-- Directions for this task --
From the entries that follow, copy each line in which "kcol" appears.

-- Data for the task --
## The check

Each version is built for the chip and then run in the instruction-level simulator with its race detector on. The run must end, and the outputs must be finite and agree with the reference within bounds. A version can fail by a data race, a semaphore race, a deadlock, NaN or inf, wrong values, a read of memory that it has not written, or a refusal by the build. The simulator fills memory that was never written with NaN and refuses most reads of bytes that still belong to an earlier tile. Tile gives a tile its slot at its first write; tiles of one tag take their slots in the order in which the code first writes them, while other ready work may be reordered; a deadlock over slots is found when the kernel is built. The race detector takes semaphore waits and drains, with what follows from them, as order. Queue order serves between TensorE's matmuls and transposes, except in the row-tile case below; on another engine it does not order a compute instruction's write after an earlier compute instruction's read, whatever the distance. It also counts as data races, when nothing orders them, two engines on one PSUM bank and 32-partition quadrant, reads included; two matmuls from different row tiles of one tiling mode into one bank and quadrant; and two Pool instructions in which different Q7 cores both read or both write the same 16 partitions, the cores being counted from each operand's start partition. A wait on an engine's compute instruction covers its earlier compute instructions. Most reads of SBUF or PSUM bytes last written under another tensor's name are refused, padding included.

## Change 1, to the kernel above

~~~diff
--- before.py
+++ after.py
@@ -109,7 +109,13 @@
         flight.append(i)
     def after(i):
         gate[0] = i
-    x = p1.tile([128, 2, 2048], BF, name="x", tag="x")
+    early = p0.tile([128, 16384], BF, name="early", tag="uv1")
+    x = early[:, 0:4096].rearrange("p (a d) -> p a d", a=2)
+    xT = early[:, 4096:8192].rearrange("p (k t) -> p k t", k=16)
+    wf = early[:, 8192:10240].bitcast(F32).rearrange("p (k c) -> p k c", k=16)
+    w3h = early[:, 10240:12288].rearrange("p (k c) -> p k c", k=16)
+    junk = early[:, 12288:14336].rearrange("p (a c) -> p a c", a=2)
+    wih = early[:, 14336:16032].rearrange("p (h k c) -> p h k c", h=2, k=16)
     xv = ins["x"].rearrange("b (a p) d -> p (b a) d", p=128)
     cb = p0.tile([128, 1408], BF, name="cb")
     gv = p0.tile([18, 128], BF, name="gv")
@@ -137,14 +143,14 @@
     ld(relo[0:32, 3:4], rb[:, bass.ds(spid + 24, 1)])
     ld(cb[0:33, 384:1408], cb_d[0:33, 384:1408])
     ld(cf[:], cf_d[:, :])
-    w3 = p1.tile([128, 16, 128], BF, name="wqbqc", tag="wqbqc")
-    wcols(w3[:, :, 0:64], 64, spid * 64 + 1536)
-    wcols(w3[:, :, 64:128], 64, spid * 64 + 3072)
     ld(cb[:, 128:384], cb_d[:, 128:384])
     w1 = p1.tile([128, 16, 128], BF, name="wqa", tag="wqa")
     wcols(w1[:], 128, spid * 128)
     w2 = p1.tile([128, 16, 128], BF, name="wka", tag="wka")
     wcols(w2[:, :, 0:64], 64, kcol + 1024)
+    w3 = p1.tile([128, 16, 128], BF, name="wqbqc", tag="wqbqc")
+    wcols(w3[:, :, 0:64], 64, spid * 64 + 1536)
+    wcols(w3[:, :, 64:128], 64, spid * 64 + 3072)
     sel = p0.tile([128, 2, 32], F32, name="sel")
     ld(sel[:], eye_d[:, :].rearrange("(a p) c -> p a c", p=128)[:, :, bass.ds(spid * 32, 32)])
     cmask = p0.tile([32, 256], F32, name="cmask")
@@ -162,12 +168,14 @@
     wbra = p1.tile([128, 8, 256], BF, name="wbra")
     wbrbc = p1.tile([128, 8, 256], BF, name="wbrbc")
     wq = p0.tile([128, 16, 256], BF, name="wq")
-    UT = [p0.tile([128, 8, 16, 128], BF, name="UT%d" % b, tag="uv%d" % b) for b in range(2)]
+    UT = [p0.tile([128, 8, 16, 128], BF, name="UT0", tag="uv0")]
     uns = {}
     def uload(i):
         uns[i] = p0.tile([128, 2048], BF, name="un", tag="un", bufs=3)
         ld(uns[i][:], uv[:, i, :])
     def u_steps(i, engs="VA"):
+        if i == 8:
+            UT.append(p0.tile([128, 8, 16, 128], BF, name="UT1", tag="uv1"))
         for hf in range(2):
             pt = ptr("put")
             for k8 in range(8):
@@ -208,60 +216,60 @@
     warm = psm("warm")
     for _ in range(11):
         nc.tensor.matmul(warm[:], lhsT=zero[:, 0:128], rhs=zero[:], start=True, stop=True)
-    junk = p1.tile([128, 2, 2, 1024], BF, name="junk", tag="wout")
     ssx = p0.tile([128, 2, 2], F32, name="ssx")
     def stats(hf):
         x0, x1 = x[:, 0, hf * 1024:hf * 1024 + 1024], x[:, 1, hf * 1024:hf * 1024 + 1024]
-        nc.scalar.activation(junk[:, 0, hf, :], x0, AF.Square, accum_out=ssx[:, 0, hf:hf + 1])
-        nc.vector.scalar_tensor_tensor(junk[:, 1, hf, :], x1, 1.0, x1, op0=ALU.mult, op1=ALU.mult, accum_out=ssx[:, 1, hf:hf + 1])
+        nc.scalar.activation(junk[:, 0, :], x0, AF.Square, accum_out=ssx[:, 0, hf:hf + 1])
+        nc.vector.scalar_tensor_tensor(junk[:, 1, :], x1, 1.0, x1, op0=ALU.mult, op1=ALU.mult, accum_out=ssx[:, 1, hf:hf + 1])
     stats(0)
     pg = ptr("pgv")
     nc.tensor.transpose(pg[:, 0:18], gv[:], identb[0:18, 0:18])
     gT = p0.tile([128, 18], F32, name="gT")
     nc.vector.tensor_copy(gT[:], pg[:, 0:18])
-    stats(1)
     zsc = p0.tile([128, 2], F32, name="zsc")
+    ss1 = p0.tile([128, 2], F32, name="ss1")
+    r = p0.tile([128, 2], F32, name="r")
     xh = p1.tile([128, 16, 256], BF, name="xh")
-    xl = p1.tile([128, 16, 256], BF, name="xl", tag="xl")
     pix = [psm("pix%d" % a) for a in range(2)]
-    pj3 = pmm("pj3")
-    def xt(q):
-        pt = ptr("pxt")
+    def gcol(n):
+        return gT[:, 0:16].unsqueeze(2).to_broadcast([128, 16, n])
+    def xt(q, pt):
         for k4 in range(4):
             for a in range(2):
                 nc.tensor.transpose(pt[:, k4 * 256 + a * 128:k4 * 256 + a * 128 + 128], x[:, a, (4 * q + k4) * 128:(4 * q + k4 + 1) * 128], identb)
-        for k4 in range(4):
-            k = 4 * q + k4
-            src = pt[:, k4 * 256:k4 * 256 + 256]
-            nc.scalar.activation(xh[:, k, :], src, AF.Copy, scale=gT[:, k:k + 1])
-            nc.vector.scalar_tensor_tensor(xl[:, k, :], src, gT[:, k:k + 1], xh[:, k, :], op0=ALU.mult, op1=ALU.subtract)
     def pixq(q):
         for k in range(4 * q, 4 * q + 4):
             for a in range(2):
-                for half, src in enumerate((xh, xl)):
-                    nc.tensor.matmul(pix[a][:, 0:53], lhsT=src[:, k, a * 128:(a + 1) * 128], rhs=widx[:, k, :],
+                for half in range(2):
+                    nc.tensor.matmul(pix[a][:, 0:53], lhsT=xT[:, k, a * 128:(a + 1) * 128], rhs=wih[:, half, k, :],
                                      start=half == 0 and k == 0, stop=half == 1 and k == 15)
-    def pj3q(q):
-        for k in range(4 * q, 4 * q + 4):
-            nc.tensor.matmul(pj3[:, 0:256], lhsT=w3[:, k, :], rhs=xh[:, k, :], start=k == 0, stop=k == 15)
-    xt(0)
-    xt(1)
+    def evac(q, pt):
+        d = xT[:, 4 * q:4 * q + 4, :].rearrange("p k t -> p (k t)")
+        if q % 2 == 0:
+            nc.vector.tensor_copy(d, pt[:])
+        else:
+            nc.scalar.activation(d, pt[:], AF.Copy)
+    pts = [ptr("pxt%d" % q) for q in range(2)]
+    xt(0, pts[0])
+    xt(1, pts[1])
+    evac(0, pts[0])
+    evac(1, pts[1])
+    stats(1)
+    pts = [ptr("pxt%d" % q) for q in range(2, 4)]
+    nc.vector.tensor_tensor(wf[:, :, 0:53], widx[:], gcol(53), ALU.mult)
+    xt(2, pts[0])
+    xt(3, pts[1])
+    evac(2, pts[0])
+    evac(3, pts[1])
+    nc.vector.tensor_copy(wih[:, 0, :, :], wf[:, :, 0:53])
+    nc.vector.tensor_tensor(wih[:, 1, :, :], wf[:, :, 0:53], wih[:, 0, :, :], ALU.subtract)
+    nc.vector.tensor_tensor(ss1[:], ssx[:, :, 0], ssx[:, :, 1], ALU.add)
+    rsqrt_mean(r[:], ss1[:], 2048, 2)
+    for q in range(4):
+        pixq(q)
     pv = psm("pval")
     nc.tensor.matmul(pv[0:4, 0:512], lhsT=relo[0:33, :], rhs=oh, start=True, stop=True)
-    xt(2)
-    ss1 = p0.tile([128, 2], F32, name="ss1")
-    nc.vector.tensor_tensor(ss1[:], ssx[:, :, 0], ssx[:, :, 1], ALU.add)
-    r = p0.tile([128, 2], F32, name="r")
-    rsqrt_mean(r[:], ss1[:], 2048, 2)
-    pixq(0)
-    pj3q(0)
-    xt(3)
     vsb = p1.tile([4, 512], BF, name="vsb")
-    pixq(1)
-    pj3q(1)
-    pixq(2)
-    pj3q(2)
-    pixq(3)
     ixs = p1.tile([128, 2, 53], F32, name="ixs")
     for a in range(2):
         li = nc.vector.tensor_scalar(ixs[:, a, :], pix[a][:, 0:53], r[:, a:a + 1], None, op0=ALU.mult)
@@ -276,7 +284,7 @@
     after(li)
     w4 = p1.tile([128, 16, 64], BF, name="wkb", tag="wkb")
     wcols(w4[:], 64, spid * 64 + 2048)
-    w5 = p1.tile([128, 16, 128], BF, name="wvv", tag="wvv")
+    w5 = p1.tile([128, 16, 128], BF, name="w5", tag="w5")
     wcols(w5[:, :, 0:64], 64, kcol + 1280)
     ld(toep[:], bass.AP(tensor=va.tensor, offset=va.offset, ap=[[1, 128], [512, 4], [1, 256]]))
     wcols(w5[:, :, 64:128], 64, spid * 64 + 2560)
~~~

-- Output --
     wcols(w2[:, :, 0:64], 64, kcol + 1024)
     wcols(w5[:, :, 0:64], 64, kcol + 1280)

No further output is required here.